Records for the exercise

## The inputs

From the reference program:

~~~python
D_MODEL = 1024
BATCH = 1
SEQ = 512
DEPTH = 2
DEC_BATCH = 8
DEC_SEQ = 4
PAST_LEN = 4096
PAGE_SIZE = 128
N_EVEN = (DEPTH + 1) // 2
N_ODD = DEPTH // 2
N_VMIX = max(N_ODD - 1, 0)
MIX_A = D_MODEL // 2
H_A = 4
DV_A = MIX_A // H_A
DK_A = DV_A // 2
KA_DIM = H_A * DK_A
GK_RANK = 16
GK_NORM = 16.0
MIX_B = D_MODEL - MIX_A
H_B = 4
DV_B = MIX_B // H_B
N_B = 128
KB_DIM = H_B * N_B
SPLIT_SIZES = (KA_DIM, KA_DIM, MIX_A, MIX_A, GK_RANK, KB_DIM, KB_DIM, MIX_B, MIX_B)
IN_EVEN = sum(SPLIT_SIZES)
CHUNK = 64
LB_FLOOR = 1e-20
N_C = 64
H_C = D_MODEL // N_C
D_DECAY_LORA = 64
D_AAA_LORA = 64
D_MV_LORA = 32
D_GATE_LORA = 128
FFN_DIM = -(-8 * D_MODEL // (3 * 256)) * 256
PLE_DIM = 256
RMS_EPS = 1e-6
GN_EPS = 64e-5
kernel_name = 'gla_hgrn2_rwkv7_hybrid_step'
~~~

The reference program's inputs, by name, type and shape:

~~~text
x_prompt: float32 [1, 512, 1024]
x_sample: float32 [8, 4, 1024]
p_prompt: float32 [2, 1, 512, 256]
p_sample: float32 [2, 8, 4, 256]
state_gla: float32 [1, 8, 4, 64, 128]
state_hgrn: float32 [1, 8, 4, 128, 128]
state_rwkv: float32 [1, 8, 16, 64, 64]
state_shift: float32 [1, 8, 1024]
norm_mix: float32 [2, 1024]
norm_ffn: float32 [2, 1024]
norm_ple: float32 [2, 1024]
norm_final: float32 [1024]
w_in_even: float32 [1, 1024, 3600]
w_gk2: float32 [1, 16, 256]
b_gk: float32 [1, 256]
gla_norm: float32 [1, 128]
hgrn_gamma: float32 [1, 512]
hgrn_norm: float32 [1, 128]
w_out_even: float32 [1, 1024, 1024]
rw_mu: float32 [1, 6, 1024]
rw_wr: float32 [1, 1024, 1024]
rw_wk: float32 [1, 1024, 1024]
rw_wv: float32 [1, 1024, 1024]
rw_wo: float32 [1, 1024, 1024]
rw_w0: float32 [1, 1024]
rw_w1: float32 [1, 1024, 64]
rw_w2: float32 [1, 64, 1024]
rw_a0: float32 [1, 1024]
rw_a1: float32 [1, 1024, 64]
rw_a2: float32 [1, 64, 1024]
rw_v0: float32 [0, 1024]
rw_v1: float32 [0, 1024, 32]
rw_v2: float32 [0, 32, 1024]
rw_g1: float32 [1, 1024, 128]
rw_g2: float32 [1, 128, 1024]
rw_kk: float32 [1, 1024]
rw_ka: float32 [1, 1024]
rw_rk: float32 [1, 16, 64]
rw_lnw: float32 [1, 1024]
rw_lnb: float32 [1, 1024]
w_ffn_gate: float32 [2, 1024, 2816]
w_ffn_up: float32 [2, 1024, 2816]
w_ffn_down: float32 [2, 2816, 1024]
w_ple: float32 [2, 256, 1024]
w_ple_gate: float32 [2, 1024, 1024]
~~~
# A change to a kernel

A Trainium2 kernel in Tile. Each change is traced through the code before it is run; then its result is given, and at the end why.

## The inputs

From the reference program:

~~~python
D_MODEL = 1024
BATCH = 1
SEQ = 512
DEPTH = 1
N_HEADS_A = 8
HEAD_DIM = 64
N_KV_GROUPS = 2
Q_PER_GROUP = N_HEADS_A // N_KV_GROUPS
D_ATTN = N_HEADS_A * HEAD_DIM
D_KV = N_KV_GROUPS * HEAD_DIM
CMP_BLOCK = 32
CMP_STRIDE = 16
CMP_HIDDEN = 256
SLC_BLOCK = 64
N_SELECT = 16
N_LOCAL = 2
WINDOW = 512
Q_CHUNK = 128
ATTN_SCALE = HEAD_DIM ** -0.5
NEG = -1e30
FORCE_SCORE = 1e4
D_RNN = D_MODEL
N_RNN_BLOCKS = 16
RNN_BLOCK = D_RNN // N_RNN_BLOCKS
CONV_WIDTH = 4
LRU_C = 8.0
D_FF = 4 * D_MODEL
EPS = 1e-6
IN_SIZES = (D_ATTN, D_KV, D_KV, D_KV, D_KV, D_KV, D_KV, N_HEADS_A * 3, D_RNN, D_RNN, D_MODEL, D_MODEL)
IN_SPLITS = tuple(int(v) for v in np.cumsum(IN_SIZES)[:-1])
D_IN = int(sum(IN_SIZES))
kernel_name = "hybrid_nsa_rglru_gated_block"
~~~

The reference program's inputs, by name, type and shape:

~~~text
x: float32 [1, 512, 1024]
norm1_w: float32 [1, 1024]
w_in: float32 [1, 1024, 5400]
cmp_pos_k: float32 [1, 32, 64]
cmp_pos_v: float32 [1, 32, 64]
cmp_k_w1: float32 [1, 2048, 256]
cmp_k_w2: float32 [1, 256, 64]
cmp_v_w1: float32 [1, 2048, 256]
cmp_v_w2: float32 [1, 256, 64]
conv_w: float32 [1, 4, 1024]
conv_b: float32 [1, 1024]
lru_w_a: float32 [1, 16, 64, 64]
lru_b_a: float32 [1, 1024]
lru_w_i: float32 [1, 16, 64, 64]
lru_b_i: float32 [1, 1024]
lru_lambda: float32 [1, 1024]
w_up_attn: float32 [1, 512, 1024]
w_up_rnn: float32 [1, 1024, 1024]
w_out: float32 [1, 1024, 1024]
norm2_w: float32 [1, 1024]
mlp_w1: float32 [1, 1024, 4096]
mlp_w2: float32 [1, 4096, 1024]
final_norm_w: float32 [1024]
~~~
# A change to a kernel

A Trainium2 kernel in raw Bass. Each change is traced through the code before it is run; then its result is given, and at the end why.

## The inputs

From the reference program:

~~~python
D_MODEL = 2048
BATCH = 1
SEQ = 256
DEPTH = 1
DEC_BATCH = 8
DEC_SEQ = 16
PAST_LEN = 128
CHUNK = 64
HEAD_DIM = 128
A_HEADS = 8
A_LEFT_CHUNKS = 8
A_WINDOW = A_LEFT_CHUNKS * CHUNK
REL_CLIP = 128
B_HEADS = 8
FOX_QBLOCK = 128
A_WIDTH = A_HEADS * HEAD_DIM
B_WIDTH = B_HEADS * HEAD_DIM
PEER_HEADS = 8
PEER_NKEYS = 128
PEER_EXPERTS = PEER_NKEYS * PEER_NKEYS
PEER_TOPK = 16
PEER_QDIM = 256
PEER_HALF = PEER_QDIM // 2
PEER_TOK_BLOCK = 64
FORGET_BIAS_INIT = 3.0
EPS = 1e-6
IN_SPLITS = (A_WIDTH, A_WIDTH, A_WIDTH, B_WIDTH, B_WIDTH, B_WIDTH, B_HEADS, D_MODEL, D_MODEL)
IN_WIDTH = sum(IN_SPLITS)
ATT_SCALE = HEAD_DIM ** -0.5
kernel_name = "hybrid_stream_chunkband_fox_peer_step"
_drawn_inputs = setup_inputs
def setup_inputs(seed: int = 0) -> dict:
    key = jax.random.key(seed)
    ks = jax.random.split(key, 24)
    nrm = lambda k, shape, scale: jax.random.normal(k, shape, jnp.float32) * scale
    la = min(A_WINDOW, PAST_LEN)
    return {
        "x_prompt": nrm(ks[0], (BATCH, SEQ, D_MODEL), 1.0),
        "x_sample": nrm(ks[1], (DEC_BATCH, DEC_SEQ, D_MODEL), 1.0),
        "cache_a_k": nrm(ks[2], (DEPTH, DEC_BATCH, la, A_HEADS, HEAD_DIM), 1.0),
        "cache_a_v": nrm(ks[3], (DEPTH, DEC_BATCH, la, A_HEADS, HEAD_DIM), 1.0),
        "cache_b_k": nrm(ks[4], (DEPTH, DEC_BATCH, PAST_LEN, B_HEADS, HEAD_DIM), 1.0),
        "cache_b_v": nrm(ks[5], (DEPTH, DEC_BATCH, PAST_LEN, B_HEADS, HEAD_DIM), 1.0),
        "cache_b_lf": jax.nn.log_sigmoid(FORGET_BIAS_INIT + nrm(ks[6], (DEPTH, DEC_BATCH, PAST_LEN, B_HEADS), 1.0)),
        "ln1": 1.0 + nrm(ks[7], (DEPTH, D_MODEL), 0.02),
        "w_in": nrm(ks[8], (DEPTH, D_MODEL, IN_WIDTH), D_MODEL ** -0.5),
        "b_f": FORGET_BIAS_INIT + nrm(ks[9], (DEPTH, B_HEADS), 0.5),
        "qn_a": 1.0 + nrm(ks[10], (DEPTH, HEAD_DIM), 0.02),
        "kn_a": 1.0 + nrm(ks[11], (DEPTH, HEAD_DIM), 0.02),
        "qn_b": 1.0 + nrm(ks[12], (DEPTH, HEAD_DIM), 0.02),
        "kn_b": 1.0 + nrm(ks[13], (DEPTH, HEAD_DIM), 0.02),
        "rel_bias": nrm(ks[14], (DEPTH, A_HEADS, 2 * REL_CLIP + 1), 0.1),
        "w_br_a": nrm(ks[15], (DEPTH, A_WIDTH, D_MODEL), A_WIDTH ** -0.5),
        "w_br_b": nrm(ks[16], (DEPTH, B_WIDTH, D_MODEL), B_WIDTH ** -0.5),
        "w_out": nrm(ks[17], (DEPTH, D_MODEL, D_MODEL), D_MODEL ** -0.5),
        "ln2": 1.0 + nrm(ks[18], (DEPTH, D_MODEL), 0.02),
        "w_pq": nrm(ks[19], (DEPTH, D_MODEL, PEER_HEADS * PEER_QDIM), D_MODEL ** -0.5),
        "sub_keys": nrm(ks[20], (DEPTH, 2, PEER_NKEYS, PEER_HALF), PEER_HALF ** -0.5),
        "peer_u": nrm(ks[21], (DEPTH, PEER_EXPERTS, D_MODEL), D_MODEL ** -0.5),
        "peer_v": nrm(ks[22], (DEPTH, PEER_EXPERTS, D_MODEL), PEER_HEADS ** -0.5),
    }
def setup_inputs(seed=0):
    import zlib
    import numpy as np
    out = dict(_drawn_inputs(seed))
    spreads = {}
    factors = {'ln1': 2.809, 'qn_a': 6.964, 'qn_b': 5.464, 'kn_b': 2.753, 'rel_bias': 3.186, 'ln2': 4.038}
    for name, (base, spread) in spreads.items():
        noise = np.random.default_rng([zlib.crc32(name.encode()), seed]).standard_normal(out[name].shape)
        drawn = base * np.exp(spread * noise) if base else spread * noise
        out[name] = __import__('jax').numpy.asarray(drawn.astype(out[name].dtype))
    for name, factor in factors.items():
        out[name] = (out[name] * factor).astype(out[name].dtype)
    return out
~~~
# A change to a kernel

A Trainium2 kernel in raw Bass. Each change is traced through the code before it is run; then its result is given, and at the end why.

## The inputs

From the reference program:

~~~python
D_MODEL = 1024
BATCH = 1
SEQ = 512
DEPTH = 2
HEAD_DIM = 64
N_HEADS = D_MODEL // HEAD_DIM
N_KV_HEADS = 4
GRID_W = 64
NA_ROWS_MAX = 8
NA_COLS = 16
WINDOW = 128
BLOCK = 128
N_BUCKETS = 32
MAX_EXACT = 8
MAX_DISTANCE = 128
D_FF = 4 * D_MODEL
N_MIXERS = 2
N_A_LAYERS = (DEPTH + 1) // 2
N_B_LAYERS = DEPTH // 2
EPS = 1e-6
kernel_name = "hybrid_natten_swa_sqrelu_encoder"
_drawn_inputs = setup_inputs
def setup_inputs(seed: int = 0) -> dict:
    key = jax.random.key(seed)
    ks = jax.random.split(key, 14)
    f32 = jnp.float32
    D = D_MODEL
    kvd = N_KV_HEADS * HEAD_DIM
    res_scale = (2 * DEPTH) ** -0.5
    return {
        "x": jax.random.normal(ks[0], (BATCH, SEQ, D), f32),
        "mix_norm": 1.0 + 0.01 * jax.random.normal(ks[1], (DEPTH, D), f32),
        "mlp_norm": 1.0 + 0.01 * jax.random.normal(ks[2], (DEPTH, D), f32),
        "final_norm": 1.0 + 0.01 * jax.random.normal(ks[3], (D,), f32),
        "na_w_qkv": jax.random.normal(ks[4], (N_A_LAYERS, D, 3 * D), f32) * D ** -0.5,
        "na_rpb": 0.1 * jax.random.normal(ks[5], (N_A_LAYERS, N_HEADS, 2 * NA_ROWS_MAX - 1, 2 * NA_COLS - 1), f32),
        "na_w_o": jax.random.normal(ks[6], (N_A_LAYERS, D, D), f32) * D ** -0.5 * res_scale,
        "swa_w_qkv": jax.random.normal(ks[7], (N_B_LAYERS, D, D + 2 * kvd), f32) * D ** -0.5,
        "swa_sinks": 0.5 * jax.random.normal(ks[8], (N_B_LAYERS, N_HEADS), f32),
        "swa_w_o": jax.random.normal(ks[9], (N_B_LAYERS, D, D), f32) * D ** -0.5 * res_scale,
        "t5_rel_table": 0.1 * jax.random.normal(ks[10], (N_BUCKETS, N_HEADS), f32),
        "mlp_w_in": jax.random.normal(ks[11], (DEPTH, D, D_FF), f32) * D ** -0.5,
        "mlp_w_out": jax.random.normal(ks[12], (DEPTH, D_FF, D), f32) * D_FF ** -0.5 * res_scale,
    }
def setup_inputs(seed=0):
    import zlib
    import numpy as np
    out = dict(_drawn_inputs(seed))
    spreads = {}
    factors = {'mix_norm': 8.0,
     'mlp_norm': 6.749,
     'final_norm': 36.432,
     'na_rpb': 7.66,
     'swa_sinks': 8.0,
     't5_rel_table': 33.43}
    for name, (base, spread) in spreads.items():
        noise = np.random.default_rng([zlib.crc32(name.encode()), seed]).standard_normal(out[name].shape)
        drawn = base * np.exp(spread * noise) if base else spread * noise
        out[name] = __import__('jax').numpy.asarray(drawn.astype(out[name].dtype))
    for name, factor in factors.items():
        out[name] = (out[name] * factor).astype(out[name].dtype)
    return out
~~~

What to produce
Here the output must be the lines above from the line with "N_SELECT = 16" to the line with "x: float32 [1, 512, 1024]", both included, duplicated word for word and nothing else.

Response box
N_SELECT = 16
N_LOCAL = 2
WINDOW = 512
Q_CHUNK = 128
ATTN_SCALE = HEAD_DIM ** -0.5
NEG = -1e30
FORCE_SCORE = 1e4
D_RNN = D_MODEL
N_RNN_BLOCKS = 16
RNN_BLOCK = D_RNN // N_RNN_BLOCKS
CONV_WIDTH = 4
LRU_C = 8.0
D_FF = 4 * D_MODEL
EPS = 1e-6
IN_SIZES = (D_ATTN, D_KV, D_KV, D_KV, D_KV, D_KV, D_KV, N_HEADS_A * 3, D_RNN, D_RNN, D_MODEL, D_MODEL)
IN_SPLITS = tuple(int(v) for v in np.cumsum(IN_SIZES)[:-1])
D_IN = int(sum(IN_SIZES))
kernel_name = "hybrid_nsa_rglru_gated_block"
~~~

The reference program's inputs, by name, type and shape:

~~~text
x: float32 [1, 512, 1024]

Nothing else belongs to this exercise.